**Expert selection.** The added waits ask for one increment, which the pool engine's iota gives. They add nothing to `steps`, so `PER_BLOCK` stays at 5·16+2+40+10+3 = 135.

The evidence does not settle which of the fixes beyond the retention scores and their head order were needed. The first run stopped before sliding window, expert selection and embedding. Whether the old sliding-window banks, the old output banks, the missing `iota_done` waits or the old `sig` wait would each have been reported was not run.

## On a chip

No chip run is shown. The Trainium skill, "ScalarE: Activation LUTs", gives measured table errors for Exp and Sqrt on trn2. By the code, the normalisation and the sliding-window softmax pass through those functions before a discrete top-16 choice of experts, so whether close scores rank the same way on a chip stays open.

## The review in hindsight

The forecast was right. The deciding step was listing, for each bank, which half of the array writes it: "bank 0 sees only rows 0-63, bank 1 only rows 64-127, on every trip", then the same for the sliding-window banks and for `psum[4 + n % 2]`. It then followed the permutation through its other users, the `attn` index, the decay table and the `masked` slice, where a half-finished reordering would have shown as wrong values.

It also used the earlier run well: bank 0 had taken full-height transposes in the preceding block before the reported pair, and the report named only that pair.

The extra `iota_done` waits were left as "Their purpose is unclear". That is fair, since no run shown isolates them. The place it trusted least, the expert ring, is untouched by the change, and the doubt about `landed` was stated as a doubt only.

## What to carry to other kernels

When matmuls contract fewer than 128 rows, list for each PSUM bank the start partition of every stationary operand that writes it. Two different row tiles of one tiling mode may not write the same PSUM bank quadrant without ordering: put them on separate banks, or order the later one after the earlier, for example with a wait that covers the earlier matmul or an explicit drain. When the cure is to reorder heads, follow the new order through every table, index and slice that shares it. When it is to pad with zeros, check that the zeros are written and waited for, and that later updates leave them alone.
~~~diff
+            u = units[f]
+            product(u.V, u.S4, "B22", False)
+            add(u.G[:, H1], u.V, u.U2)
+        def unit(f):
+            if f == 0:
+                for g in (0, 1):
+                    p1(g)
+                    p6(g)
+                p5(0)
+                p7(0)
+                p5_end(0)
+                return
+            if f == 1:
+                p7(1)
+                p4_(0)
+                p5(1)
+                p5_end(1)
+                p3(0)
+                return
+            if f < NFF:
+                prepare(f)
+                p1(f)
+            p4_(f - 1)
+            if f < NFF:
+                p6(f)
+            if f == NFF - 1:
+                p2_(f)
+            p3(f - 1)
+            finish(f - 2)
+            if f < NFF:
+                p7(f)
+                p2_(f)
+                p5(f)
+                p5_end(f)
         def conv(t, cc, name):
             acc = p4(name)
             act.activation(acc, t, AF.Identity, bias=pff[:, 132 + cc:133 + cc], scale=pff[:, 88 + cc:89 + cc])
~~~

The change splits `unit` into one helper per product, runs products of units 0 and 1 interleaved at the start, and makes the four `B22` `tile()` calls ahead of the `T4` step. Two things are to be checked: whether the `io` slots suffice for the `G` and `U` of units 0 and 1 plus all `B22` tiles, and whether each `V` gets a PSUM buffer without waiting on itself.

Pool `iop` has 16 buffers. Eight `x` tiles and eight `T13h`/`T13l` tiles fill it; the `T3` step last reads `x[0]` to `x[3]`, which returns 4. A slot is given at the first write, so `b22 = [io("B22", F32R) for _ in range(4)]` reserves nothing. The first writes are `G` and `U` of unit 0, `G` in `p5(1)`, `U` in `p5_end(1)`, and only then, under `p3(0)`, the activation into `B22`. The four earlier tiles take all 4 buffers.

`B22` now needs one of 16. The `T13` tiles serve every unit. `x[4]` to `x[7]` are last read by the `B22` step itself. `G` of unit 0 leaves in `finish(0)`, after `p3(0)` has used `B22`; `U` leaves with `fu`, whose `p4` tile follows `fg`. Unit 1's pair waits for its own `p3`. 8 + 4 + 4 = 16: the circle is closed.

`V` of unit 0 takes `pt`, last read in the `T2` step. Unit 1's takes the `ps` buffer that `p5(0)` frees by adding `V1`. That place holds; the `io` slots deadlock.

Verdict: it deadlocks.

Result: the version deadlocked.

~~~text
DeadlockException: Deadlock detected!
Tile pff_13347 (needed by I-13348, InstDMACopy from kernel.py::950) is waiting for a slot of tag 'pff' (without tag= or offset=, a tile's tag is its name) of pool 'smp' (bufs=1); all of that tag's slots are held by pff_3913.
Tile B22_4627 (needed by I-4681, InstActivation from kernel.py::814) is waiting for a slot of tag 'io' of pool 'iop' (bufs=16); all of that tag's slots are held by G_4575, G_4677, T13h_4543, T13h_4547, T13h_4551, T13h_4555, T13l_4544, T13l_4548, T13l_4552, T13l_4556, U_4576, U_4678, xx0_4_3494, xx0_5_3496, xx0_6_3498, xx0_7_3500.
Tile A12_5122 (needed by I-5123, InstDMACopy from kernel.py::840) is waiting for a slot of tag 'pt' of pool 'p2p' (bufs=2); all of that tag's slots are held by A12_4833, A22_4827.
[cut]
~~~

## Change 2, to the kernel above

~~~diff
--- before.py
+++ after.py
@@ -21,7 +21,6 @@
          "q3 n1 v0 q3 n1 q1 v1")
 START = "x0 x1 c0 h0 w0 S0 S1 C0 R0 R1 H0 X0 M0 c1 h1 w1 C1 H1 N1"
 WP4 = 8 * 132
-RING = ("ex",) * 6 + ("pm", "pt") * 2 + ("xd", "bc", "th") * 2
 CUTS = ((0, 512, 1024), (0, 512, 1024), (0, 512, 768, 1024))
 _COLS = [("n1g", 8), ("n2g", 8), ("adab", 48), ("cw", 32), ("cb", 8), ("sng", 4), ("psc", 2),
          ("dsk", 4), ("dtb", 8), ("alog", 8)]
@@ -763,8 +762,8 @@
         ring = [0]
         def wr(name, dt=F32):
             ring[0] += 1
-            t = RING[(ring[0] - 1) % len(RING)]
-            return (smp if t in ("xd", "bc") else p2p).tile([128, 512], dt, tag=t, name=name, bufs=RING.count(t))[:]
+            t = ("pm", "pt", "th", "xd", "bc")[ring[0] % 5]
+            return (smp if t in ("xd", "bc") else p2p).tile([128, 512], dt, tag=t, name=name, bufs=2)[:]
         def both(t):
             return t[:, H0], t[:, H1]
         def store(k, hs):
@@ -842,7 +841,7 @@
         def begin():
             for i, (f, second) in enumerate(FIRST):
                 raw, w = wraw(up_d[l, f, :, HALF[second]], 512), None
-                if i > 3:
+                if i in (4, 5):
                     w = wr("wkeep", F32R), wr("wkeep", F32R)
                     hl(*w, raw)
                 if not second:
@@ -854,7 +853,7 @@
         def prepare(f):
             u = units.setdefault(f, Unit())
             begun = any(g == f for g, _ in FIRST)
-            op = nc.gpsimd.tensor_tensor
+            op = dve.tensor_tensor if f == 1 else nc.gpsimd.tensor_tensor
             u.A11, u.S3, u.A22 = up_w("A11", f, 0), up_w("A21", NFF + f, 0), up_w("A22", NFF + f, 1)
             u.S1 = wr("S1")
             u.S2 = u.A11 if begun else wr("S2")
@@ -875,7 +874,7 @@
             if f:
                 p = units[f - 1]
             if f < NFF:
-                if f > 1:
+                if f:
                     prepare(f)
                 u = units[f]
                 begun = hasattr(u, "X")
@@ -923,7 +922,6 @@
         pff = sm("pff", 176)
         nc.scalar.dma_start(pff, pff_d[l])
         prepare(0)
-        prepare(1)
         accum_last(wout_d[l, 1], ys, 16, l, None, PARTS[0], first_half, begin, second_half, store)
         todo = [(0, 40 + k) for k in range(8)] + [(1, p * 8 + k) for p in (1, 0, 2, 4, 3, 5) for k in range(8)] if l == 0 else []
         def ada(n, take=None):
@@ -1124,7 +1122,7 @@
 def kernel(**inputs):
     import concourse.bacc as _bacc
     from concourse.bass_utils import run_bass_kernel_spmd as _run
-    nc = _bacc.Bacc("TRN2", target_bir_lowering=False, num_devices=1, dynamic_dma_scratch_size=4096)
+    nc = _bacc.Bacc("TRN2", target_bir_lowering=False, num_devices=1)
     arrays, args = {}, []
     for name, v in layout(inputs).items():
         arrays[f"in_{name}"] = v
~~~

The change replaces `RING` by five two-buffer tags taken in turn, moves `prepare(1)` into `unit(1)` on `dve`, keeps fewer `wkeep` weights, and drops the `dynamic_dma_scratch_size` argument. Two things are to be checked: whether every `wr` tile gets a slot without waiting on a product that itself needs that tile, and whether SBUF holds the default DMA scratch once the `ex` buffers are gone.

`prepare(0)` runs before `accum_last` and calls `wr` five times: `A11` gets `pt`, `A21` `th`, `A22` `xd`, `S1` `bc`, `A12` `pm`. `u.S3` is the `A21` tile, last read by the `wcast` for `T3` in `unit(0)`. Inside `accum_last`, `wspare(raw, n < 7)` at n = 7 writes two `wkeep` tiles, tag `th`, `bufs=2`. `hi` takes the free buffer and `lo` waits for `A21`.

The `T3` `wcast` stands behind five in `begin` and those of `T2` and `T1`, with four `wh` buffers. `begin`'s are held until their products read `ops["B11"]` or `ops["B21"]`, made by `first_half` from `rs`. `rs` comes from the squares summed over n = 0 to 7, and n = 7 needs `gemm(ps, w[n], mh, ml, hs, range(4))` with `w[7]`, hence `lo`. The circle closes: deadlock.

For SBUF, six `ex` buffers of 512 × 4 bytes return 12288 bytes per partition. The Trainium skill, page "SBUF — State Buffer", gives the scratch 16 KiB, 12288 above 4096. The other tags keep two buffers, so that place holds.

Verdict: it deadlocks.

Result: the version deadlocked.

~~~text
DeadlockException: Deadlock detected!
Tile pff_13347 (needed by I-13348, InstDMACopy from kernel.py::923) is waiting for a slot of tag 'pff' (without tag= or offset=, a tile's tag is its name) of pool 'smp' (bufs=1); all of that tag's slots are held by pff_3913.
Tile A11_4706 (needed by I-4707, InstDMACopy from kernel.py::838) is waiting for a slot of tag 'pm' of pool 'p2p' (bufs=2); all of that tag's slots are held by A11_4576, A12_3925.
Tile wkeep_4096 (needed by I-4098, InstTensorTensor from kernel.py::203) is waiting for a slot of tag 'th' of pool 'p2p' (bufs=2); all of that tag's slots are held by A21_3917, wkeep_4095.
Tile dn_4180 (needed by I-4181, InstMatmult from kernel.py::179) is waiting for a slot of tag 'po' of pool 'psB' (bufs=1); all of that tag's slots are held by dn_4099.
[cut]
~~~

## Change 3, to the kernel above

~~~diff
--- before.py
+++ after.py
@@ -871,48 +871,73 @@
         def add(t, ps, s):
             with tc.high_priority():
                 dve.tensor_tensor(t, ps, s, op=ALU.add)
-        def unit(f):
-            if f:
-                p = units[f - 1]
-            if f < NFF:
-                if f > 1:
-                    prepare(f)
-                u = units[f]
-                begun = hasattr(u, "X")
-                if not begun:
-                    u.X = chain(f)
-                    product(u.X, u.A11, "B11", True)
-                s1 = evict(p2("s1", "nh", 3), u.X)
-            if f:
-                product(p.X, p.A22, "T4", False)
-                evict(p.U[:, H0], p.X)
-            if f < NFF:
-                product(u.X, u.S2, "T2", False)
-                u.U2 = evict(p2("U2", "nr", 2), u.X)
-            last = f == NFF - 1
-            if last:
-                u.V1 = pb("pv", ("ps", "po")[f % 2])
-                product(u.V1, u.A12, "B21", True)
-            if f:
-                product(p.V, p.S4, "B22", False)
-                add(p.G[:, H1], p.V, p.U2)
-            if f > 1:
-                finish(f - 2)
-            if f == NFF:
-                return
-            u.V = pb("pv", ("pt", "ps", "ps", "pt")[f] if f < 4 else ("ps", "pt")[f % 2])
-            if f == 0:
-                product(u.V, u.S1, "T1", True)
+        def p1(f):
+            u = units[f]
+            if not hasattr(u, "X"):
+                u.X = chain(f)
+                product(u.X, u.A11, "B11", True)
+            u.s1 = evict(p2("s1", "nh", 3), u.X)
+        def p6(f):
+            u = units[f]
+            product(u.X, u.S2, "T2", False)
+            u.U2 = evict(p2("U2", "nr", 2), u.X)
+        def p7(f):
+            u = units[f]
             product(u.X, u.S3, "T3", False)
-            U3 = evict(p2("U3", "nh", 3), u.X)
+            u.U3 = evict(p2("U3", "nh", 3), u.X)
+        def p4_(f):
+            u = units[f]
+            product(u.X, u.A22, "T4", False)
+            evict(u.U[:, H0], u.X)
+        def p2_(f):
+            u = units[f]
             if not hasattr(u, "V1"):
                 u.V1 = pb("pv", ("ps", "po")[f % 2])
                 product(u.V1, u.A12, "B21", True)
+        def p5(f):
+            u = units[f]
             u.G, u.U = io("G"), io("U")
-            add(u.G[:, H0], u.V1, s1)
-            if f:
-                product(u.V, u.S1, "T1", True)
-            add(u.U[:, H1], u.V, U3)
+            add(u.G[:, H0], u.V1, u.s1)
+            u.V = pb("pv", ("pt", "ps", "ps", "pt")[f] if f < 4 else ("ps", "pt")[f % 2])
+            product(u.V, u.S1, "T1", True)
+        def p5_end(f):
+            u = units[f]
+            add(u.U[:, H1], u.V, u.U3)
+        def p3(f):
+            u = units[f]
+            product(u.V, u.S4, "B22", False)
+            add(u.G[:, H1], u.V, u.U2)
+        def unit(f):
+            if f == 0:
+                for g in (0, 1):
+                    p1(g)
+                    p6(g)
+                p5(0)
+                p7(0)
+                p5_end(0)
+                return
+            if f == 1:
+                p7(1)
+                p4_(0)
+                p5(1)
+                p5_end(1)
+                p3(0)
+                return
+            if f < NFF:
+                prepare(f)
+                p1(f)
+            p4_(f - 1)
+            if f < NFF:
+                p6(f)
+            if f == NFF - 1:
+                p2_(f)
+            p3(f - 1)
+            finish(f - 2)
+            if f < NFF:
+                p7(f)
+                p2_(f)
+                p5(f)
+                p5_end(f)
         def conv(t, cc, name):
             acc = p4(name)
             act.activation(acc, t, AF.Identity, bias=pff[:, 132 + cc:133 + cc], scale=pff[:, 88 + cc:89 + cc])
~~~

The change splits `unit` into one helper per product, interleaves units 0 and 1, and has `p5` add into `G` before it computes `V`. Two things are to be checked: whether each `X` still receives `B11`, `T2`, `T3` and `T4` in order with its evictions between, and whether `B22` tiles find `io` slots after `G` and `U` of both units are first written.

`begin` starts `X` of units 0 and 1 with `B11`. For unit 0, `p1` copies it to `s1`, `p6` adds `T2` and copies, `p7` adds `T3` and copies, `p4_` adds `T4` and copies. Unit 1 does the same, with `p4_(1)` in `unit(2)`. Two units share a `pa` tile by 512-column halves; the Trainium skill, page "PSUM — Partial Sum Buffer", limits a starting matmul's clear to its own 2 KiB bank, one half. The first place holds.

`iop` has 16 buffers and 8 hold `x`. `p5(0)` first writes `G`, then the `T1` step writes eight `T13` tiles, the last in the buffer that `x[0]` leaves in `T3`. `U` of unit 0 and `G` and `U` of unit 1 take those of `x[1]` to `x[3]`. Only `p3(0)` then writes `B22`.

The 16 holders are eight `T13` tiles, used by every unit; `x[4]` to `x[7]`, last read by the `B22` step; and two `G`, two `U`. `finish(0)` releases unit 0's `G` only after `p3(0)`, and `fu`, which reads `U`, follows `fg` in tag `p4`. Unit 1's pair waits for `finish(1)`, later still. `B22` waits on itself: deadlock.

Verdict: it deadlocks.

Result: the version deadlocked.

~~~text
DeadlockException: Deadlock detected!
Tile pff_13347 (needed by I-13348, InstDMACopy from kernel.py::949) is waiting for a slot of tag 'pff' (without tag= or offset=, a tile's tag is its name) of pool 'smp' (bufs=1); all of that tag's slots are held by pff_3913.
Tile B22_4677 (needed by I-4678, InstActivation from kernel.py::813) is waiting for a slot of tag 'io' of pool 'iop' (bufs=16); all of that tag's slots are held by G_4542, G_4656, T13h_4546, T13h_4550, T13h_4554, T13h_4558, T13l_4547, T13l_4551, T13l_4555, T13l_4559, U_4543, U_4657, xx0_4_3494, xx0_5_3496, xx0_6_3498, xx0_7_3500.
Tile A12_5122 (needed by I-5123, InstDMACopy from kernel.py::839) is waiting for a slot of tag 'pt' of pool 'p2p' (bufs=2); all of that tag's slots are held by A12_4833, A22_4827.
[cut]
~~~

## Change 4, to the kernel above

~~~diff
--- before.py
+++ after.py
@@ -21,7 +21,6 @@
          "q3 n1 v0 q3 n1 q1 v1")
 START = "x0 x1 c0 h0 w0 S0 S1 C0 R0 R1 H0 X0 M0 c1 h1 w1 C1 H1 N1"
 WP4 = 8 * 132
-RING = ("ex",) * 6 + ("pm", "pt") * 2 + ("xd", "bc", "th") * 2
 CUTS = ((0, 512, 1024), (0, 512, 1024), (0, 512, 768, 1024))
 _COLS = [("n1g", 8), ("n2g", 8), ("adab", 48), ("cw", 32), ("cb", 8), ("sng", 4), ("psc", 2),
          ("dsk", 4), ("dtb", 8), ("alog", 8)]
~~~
•••••
* Your assignment
In the listing above, locate the line containing "all 4 buffers." and the line containing "Tile B22_4627 (needed", then transcribe both and every line between them verbatim.

* Task solution
Pool `iop` has 16 buffers. Eight `x` tiles and eight `T13h`/`T13l` tiles fill it; the `T3` step last reads `x[0]` to `x[3]`, which returns 4. A slot is given at the first write, so `b22 = [io("B22", F32R) for _ in range(4)]` reserves nothing. The first writes are `G` and `U` of unit 0, `G` in `p5(1)`, `U` in `p5_end(1)`, and only then, under `p3(0)`, the activation into `B22`. The four earlier tiles take all 4 buffers.

`B22` now needs one of 16. The `T13` tiles serve every unit. `x[4]` to `x[7]` are last read by the `B22` step itself. `G` of unit 0 leaves in `finish(0)`, after `p3(0)` has used `B22`; `U` leaves with `fu`, whose `p4` tile follows `fg`. Unit 1's pair waits for its own `p3`. 8 + 4 + 4 = 16: the circle is closed.

`V` of unit 0 takes `pt`, last read in the `T2` step. Unit 1's takes the `ps` buffer that `p5(0)` frees by adding `V1`. That place holds; the `io` slots deadlock.

Verdict: it deadlocks.

Result: the version deadlocked.

~~~text
DeadlockException: Deadlock detected!
Tile pff_13347 (needed by I-13348, InstDMACopy from kernel.py::950) is waiting for a slot of tag 'pff' (without tag= or offset=, a tile's tag is its name) of pool 'smp' (bufs=1); all of that tag's slots are held by pff_3913.
Tile B22_4627 (needed by I-4681, InstActivation from kernel.py::814) is waiting for a slot of tag 'io' of pool 'iop' (bufs=16); all of that tag's slots are held by G_4575, G_4677, T13h_4543, T13h_4547, T13h_4551, T13h_4555, T13l_4544, T13l_4548, T13l_4552, T13l_4556, U_4576, U_4678, xx0_4_3494, xx0_5_3496, xx0_6_3498, xx0_7_3500.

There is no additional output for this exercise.